### INSTRUCTIONS FOR THE TASK
With both ends included, repeat exactly the lines of the entries below from the one containing "ATTN_SCALE = HEAD_DIM ** -0.5" down to the one containing "GLA_RANK = 16", and no others.
(Beginning of DATA FOR THIS TASK)
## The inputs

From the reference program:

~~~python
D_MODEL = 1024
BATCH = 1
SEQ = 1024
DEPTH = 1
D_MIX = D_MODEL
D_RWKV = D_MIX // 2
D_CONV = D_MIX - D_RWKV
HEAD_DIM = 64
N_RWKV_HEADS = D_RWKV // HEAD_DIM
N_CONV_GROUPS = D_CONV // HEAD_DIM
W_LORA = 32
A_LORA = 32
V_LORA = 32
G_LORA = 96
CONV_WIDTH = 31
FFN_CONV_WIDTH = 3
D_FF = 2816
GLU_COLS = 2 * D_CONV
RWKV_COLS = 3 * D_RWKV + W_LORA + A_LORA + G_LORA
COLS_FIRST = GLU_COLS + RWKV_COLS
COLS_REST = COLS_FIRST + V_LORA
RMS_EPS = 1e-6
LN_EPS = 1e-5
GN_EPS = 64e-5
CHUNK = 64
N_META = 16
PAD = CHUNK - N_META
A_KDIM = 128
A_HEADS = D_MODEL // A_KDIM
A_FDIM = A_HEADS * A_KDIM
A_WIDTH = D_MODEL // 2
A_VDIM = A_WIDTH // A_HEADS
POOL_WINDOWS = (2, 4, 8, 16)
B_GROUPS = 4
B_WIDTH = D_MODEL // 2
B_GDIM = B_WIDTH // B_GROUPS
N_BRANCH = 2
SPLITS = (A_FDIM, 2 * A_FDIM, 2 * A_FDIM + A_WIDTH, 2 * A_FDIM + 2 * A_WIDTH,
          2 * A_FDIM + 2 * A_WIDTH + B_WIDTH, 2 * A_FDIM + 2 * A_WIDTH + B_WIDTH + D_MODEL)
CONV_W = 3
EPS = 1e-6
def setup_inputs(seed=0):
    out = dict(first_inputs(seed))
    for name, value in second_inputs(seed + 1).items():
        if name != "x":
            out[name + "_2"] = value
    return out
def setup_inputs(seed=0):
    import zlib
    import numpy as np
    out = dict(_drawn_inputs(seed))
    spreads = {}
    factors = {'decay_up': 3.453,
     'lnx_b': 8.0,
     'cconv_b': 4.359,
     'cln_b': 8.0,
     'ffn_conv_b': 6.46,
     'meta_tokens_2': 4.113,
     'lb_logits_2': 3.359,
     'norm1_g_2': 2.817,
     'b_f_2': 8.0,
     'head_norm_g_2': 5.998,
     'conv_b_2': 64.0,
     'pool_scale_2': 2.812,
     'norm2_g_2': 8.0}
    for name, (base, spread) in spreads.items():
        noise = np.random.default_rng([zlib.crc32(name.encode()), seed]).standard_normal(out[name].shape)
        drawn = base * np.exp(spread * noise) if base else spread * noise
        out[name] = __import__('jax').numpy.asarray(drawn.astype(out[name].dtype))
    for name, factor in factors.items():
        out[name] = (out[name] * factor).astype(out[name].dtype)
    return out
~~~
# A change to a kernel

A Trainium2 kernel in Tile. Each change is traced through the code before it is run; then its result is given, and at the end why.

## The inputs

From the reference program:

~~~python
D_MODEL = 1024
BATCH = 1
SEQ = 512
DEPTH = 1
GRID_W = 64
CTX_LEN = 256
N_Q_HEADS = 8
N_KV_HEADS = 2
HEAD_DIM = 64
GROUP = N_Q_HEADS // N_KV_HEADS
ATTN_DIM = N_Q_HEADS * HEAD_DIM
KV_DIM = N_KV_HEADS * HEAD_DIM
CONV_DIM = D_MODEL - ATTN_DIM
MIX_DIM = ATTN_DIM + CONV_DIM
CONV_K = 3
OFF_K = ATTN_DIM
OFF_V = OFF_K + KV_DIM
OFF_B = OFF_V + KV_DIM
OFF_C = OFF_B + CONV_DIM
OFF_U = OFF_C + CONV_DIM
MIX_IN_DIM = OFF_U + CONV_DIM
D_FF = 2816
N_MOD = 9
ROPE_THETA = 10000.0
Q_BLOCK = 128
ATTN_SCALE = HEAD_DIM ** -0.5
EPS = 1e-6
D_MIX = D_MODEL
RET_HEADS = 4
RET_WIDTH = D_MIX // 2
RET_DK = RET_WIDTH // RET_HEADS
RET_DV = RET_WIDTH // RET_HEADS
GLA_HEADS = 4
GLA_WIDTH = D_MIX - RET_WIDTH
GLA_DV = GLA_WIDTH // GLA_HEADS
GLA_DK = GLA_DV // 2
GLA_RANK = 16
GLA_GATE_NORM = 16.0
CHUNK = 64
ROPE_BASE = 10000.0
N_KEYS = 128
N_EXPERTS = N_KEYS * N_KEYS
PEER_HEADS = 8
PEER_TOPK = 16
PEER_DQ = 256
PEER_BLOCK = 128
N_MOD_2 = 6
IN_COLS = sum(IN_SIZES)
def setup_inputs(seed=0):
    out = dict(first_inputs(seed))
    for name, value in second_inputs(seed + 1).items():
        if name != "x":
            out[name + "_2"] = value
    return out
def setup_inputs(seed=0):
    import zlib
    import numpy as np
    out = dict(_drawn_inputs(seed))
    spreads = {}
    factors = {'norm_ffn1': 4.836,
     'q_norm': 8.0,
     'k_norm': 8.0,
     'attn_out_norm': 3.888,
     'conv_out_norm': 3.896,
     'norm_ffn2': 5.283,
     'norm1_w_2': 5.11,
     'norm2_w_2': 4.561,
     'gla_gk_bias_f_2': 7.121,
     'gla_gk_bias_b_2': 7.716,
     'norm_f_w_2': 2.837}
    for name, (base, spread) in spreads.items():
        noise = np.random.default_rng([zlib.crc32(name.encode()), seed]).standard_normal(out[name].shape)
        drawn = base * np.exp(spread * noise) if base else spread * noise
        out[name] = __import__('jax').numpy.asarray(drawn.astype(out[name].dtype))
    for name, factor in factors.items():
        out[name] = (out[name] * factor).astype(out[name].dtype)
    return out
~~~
(End of DATA FOR THIS TASK)
### RESPONSE TO THIS EXERCISE
ATTN_SCALE = HEAD_DIM ** -0.5
EPS = 1e-6
D_MIX = D_MODEL
RET_HEADS = 4
RET_WIDTH = D_MIX // 2
RET_DK = RET_WIDTH // RET_HEADS
RET_DV = RET_WIDTH // RET_HEADS
GLA_HEADS = 4
GLA_WIDTH = D_MIX - RET_WIDTH
GLA_DV = GLA_WIDTH // GLA_HEADS
GLA_DK = GLA_DV // 2
GLA_RANK = 16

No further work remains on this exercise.